Records from a dataset
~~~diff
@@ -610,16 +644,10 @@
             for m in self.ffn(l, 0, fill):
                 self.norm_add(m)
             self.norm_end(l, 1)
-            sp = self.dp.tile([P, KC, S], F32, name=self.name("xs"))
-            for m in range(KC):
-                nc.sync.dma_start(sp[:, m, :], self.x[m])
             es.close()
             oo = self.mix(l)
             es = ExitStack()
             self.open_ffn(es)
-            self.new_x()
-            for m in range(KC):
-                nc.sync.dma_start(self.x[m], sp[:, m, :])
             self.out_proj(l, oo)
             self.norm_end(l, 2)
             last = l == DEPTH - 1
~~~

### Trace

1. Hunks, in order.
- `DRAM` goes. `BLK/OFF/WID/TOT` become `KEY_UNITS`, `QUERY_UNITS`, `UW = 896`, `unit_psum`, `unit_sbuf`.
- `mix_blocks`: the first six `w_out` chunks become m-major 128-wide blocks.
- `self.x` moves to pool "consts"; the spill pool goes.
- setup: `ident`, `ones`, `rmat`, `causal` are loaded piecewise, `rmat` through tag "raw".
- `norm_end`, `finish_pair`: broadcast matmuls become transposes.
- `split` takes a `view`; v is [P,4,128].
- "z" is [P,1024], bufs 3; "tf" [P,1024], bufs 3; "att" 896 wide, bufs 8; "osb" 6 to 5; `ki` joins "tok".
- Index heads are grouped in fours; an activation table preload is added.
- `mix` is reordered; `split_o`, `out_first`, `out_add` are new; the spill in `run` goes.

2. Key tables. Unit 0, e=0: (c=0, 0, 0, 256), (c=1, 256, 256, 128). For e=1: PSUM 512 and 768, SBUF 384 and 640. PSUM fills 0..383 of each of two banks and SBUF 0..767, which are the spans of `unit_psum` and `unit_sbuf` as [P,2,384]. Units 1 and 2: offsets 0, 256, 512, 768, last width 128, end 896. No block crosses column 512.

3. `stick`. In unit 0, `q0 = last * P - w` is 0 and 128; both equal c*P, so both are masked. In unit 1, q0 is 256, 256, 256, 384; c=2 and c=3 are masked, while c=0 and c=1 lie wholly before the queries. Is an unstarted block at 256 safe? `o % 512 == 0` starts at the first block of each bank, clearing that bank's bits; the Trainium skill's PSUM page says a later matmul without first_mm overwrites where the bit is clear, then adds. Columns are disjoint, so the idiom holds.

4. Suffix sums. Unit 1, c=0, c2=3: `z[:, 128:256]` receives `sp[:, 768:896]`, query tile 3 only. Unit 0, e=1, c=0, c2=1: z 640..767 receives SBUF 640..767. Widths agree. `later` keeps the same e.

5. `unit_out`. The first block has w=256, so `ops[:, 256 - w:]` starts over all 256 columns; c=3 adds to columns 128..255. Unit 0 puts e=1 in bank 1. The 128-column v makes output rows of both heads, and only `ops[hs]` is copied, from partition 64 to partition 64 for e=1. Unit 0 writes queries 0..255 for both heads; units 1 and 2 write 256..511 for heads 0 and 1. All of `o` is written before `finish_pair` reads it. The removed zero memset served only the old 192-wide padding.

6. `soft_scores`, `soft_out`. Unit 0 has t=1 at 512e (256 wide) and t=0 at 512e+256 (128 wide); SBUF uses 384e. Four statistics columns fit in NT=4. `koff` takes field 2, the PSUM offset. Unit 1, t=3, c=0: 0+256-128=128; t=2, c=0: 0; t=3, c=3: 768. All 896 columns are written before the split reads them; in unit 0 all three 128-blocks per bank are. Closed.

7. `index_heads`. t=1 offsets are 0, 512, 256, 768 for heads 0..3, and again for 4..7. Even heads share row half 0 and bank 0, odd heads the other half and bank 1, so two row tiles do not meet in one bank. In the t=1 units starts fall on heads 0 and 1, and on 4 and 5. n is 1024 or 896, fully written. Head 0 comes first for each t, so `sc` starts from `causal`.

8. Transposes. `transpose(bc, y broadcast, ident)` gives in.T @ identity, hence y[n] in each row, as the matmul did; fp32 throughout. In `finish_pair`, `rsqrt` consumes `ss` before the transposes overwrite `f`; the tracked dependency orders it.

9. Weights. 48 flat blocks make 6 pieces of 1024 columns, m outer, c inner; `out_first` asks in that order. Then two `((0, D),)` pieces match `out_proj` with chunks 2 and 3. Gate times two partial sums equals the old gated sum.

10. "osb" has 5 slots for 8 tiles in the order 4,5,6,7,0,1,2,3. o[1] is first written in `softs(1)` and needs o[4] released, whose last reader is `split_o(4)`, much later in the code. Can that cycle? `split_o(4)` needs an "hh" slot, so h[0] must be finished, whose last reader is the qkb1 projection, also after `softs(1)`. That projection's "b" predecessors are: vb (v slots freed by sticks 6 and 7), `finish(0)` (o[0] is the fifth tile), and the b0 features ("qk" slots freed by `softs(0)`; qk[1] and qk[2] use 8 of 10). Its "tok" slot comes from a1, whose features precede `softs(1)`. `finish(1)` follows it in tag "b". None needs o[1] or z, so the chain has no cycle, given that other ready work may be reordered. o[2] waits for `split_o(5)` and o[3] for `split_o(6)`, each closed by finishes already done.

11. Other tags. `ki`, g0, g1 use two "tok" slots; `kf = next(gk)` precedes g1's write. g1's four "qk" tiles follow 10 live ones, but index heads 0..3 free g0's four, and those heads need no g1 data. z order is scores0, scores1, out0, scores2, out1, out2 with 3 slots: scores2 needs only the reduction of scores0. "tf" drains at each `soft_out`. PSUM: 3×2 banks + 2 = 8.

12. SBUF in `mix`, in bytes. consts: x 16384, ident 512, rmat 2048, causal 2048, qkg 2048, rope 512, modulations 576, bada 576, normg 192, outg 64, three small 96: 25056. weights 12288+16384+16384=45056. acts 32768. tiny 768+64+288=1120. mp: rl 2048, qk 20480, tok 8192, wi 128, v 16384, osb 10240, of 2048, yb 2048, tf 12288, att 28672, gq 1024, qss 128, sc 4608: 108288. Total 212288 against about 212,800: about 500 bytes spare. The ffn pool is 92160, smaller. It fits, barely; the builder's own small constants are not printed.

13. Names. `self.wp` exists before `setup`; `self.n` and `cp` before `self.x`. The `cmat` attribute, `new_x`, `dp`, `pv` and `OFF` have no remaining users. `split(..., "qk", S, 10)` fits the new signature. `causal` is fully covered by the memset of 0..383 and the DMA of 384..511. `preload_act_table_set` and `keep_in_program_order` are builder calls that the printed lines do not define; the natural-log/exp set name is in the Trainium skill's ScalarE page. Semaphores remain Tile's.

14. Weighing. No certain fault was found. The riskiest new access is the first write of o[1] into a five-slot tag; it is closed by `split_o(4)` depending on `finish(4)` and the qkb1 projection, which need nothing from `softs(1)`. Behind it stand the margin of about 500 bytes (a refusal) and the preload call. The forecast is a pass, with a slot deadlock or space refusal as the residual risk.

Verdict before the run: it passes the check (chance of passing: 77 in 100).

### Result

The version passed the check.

## About this task
Using the data above, reproduce exactly the lines from the line that contains "- Index heads" through the line that contains "2. Key tables.", including both.

## Expected answer
- Index heads are grouped in fours; an activation table preload is added.
- `mix` is reordered; `split_o`, `out_first`, `out_add` are new; the spill in `run` goes.

2. Key tables. Unit 0, e=0: (c=0, 0, 0, 256), (c=1, 256, 256, 128). For e=1: PSUM 512 and 768, SBUF 384 and 640. PSUM fills 0..383 of each of two banks and SBUF 0..767, which are the spans of `unit_psum` and `unit_sbuf` as [P,2,384]. Units 1 and 2: offsets 0, 256, 512, 768, last width 128, end 896. No block crosses column 512.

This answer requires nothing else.